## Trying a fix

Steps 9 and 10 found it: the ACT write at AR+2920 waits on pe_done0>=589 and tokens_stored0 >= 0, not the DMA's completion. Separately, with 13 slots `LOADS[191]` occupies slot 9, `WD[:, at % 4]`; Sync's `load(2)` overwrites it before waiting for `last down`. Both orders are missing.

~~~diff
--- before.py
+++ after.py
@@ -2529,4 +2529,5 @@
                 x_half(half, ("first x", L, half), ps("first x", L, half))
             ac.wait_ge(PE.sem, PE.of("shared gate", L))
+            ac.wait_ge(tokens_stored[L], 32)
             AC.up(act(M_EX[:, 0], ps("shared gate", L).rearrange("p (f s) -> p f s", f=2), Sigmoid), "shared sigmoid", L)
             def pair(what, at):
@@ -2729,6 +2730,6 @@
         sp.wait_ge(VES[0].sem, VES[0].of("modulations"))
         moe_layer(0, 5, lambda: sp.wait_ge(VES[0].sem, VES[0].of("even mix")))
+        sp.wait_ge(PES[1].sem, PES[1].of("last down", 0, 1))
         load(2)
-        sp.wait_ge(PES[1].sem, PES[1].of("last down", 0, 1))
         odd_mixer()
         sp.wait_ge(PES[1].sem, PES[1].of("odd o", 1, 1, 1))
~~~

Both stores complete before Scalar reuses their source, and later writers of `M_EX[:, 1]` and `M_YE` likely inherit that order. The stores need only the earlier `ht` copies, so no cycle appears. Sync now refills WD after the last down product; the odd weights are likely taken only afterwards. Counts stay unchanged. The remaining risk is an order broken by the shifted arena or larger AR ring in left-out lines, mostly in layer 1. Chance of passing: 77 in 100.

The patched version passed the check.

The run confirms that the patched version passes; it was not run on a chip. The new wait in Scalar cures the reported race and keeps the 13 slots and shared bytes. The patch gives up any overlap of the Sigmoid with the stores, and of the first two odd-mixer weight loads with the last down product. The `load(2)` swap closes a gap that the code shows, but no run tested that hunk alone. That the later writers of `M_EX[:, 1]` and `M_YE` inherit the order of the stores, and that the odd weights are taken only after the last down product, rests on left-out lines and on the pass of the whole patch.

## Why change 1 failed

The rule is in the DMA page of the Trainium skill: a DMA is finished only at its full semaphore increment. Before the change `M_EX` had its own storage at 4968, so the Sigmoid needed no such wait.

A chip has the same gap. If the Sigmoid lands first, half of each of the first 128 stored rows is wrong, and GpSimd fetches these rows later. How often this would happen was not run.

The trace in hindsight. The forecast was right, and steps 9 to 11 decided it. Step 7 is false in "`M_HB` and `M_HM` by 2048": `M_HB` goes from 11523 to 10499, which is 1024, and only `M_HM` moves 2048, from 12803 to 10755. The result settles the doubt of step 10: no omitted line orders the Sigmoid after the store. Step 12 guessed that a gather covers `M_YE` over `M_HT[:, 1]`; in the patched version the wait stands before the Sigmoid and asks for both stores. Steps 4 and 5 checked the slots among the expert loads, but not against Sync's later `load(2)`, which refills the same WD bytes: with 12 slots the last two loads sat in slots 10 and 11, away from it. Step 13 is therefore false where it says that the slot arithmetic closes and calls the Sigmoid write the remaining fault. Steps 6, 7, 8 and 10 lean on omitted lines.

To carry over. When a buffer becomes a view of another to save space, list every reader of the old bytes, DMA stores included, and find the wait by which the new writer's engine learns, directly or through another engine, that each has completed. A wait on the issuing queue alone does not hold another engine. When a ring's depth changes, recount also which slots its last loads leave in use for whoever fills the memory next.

━━━━━━

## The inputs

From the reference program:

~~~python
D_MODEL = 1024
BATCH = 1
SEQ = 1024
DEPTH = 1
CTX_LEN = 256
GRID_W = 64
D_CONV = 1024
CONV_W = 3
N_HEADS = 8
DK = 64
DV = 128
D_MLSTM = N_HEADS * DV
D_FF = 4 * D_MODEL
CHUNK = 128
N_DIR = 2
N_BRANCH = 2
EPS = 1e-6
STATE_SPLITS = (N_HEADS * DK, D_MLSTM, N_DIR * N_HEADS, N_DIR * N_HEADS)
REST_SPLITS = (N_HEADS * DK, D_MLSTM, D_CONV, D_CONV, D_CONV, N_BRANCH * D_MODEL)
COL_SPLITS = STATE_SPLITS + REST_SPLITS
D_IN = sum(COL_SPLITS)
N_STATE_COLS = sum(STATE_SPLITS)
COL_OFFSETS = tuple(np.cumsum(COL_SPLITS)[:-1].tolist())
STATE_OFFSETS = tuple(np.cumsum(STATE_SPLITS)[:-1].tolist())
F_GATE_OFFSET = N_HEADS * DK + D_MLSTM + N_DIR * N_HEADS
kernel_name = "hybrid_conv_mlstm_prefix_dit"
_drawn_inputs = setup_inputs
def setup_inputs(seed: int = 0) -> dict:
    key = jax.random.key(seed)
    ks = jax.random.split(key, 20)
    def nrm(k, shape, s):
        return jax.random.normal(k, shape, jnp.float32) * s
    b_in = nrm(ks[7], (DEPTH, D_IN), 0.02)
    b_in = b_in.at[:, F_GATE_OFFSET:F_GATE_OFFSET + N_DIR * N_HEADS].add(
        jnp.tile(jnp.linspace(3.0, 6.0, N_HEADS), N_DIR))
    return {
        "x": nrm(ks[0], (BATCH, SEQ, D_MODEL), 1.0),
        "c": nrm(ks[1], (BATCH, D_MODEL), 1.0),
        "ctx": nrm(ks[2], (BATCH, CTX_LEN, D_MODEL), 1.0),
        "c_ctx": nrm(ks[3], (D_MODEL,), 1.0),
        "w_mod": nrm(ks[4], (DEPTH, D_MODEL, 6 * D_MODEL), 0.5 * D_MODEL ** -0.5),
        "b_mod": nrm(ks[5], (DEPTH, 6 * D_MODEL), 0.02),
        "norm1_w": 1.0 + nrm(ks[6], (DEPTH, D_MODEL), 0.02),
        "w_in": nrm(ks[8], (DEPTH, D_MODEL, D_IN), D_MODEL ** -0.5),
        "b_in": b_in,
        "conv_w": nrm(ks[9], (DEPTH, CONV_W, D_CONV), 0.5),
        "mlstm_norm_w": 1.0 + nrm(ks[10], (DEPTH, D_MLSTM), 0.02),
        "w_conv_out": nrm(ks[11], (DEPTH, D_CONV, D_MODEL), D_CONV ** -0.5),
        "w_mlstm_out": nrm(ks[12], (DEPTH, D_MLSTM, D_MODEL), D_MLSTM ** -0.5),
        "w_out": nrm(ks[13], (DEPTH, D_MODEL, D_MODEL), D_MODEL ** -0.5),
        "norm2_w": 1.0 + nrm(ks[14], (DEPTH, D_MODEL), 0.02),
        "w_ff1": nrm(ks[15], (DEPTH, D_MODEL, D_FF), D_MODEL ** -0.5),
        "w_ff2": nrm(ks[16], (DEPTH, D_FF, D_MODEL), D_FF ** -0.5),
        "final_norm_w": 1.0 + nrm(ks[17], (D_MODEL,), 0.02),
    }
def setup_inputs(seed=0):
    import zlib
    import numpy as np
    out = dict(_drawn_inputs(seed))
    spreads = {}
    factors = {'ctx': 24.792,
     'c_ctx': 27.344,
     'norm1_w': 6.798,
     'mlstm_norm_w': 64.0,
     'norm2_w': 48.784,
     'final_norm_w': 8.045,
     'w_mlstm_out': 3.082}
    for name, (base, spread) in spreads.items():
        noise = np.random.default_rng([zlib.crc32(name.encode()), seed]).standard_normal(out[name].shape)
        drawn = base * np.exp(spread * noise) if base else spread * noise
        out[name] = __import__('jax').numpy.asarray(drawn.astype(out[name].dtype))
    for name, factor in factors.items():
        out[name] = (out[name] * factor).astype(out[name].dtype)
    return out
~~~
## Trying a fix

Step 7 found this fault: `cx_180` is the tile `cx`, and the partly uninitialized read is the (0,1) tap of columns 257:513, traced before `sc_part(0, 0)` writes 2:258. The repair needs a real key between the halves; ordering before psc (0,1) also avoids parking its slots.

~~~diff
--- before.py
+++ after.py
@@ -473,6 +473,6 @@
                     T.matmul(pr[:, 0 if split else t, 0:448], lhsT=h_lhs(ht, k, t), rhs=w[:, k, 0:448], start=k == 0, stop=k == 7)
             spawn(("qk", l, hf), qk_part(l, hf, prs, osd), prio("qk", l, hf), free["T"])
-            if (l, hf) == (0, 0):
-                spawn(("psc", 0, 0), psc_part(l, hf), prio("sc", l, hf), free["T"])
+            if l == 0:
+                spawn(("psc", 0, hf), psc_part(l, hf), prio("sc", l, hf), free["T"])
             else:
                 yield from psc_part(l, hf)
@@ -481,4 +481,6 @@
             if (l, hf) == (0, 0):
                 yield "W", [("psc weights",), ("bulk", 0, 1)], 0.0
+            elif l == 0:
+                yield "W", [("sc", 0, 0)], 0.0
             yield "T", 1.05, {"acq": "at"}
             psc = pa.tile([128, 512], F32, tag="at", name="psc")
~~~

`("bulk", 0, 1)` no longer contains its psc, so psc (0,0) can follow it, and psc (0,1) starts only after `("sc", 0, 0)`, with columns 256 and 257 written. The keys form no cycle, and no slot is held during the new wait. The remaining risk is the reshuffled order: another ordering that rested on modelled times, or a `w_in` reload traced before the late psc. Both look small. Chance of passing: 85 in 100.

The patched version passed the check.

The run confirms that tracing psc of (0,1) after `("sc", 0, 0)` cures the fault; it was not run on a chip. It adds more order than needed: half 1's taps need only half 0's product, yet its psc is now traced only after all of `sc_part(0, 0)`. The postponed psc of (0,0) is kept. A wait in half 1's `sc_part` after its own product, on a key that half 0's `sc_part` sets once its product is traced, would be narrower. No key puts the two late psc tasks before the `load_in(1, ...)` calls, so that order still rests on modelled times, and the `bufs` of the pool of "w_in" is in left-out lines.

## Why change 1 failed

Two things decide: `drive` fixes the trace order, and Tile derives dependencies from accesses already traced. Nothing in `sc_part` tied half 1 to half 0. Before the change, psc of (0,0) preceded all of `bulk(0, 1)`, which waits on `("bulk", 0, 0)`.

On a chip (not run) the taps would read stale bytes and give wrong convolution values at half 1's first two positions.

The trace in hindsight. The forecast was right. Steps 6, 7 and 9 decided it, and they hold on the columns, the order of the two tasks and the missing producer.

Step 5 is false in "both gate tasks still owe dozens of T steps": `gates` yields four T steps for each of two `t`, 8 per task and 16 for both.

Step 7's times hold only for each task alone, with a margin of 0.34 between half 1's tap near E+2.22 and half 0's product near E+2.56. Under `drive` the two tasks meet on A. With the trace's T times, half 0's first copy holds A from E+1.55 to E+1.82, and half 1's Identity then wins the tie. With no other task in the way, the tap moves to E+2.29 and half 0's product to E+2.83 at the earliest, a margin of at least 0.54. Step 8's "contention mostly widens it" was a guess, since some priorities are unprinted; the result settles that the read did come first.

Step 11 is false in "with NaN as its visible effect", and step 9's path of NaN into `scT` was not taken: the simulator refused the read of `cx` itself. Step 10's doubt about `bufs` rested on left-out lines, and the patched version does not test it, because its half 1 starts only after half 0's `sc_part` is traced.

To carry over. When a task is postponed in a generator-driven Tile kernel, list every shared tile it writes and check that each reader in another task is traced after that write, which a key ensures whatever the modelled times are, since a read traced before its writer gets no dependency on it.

━━━━━━

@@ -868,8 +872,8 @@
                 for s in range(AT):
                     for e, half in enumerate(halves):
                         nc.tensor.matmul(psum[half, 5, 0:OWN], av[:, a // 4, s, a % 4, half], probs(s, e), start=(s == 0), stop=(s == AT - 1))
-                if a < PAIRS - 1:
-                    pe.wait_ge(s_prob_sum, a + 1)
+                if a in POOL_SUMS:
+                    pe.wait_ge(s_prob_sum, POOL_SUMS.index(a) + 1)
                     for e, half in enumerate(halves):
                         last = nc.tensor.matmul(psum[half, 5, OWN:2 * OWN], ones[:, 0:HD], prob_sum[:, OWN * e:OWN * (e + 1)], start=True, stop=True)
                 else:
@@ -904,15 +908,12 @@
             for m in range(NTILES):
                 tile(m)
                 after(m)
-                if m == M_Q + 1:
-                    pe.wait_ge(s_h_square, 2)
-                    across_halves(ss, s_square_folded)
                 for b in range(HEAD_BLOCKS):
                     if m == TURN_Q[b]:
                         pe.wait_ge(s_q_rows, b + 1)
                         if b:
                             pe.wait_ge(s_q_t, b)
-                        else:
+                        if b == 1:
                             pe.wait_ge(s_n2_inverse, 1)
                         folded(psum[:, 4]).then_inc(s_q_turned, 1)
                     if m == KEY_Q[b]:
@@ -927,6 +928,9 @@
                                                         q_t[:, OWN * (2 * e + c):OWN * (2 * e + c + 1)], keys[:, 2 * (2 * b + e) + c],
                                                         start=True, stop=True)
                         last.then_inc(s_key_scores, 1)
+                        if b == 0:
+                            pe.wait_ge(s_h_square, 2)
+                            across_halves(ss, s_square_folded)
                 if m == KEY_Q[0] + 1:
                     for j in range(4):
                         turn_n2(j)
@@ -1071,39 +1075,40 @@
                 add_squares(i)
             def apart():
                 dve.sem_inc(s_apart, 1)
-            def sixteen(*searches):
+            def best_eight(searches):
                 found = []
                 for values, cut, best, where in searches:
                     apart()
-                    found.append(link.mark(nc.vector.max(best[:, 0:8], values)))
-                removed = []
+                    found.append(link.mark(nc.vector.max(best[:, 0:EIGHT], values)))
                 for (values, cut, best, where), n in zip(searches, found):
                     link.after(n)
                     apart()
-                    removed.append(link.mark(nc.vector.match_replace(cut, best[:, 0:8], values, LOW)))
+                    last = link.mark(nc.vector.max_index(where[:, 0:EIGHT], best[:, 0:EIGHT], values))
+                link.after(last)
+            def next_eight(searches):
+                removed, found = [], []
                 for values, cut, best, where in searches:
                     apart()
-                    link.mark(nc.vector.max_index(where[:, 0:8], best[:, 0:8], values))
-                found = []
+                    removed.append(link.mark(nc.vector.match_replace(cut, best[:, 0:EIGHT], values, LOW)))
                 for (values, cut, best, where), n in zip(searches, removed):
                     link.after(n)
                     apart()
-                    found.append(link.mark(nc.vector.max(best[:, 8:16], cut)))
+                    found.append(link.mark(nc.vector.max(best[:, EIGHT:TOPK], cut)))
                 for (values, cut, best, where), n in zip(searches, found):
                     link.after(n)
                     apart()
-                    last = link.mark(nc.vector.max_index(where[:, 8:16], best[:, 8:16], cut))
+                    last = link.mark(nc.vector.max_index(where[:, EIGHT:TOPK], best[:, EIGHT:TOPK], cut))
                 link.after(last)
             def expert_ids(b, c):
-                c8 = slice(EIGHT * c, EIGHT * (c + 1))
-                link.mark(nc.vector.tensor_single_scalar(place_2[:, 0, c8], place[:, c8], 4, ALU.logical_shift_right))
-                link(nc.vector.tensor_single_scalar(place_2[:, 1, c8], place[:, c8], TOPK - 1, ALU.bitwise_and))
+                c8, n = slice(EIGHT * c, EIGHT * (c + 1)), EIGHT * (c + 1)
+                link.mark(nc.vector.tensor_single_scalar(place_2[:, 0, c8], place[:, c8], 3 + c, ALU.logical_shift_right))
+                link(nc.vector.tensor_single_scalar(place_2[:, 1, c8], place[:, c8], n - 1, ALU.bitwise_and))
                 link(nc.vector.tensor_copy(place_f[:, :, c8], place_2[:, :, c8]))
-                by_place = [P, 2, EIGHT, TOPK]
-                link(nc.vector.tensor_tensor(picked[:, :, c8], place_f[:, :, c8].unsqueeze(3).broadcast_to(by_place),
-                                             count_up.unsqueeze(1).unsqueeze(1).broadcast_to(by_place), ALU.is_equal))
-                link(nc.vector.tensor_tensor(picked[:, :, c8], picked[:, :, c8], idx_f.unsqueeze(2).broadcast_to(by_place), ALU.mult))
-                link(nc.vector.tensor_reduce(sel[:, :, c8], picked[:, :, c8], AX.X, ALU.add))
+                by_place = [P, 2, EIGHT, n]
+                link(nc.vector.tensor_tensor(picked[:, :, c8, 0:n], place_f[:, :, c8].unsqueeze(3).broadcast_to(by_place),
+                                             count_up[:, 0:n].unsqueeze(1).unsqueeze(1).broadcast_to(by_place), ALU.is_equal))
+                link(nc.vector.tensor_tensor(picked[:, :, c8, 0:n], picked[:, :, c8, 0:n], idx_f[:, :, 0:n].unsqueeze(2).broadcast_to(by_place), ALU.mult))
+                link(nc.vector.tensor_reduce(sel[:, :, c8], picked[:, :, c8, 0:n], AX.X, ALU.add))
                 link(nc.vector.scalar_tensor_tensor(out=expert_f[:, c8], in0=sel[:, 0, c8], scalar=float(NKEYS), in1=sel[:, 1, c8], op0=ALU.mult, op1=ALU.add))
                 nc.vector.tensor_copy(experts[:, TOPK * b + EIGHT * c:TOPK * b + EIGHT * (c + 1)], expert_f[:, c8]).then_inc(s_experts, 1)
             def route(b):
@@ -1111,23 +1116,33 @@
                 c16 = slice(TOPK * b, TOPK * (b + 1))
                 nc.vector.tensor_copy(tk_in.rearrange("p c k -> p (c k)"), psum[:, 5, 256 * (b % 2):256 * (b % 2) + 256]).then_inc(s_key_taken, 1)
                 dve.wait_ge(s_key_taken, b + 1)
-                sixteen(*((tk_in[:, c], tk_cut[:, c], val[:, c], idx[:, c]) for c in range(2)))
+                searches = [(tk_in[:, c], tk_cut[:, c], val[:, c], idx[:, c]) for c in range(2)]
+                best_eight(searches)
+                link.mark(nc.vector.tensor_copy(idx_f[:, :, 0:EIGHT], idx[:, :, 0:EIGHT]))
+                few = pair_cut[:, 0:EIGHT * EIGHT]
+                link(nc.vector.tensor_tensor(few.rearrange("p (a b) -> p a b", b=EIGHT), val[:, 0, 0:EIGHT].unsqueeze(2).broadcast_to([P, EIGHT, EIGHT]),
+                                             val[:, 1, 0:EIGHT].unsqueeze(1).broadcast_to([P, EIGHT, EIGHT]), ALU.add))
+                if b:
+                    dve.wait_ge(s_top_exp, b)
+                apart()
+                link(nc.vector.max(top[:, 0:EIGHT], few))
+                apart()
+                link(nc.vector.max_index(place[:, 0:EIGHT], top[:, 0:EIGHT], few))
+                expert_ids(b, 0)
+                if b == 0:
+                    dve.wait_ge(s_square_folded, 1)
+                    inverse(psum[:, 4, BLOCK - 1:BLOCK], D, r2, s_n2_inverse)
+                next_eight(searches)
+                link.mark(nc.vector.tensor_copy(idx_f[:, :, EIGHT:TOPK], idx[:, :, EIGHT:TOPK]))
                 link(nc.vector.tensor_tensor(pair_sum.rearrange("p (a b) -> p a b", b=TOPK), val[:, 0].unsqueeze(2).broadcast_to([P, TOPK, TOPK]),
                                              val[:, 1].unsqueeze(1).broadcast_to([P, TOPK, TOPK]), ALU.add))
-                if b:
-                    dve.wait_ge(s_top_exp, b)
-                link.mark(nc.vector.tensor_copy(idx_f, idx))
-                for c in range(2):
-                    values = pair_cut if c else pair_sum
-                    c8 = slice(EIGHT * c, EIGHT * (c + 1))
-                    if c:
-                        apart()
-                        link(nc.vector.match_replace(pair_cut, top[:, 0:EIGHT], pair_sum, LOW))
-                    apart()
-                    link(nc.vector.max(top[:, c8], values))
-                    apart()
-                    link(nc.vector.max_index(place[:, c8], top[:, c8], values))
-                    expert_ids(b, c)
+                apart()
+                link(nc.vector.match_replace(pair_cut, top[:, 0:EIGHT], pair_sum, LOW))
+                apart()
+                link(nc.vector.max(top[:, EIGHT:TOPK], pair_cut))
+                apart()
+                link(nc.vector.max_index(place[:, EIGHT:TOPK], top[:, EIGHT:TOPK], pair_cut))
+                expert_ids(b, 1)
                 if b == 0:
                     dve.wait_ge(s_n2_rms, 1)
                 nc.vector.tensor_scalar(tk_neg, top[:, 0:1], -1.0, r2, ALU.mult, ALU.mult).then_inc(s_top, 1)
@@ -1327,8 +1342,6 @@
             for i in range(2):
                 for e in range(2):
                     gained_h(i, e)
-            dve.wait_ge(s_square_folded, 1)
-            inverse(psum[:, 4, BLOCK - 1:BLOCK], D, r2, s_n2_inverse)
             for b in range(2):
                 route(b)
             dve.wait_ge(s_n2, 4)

━━━━━━

▶ What is being asked
For every line of the data above that contains "would", copy that line.

▶ Result of this exercise
A chip has the same gap. If the Sigmoid lands first, half of each of the first 128 stored rows is wrong, and GpSimd fetches these rows later. How often this would happen was not run.
The run confirms that tracing psc of (0,1) after `("sc", 0, 0)` cures the fault; it was not run on a chip. It adds more order than needed: half 1's taps need only half 0's product, yet its psc is now traced only after all of `sc_part(0, 0)`. The postponed psc of (0,0) is kept. A wait in half 1's `sc_part` after its own product, on a key that half 0's `sc_part` sets once its product is traced, would be narrower. No key puts the two late psc tasks before the `load_in(1, ...)` calls, so that order still rests on modelled times, and the `bufs` of the pool of "w_in" is in left-out lines.
On a chip (not run) the taps would read stale bytes and give wrong convolution values at half 1's first two positions.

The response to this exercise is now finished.